[Source records]
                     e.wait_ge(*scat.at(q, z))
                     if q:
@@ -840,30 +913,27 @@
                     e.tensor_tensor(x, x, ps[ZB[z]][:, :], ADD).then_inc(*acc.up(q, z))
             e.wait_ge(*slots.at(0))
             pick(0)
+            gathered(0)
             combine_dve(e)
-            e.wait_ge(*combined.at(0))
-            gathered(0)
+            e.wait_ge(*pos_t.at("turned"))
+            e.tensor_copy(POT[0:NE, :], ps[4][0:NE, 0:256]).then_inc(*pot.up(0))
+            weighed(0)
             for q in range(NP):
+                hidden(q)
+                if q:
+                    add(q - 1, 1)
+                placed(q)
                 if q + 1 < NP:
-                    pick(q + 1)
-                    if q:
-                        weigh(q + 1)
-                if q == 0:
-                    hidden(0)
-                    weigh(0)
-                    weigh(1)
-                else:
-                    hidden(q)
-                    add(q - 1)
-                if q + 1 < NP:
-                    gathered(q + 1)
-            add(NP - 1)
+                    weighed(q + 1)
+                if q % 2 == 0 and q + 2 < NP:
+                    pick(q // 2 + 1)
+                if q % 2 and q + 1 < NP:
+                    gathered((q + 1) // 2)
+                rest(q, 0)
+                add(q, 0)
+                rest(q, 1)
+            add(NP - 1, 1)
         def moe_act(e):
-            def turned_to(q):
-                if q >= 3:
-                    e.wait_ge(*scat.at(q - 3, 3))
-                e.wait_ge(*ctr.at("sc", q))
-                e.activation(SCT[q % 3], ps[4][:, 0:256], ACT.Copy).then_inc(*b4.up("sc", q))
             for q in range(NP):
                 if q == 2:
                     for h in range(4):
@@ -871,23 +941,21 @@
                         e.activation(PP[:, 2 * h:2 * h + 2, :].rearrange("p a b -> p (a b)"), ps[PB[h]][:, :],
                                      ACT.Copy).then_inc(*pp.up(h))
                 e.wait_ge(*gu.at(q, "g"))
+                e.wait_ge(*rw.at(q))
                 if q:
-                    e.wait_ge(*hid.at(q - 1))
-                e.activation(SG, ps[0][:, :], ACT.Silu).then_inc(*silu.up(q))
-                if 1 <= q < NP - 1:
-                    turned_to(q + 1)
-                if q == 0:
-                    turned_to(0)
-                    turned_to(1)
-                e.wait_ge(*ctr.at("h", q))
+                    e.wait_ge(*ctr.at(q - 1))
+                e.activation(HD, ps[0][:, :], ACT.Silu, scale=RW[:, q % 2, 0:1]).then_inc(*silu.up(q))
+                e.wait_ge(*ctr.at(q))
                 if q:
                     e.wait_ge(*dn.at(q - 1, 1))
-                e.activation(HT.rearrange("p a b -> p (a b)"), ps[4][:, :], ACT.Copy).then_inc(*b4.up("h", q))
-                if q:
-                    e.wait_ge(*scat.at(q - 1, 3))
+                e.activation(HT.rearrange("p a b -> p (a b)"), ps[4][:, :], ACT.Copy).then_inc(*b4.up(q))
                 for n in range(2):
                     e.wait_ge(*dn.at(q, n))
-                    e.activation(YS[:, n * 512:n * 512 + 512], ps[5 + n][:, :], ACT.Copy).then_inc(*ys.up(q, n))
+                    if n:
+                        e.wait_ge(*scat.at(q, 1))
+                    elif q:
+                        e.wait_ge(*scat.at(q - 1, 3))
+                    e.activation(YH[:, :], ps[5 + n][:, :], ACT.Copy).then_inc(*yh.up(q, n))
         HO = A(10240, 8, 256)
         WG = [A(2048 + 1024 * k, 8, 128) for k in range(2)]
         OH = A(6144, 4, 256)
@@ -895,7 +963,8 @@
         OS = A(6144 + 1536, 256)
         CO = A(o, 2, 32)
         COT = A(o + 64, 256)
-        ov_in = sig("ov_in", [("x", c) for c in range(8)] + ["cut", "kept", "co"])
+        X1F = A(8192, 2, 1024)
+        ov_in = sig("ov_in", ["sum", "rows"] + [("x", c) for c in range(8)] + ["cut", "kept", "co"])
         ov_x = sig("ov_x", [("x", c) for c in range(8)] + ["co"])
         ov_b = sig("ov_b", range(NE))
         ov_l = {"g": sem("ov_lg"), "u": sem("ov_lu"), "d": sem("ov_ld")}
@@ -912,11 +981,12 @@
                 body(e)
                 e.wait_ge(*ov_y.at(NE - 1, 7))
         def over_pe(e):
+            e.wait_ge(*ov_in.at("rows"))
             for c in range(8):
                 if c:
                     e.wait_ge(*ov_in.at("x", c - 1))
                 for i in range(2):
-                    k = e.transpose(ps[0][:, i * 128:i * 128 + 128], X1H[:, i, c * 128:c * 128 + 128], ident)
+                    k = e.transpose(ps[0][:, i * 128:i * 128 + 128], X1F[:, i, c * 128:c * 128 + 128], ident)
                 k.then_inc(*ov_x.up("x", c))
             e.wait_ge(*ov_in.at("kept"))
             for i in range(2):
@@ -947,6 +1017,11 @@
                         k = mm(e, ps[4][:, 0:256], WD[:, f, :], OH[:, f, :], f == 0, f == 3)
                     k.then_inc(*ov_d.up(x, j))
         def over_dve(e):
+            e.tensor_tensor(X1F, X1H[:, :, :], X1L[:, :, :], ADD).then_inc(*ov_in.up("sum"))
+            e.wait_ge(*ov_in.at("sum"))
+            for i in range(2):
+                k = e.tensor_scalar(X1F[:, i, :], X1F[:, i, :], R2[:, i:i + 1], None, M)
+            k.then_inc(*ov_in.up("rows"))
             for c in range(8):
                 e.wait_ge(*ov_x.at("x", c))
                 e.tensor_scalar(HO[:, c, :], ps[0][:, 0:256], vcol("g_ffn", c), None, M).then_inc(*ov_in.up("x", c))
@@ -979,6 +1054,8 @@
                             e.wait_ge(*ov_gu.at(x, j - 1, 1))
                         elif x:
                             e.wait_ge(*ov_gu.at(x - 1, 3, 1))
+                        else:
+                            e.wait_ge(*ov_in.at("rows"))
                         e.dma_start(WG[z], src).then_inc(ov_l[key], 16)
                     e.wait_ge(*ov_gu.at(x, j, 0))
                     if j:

Your task: Look through the lines above and collect those with the word "scat".

Solution for this exercise:
                     e.wait_ge(*scat.at(q, z))
-                    e.wait_ge(*scat.at(q - 3, 3))
-                    e.wait_ge(*scat.at(q - 1, 3))
+                        e.wait_ge(*scat.at(q, 1))
+                        e.wait_ge(*scat.at(q - 1, 3))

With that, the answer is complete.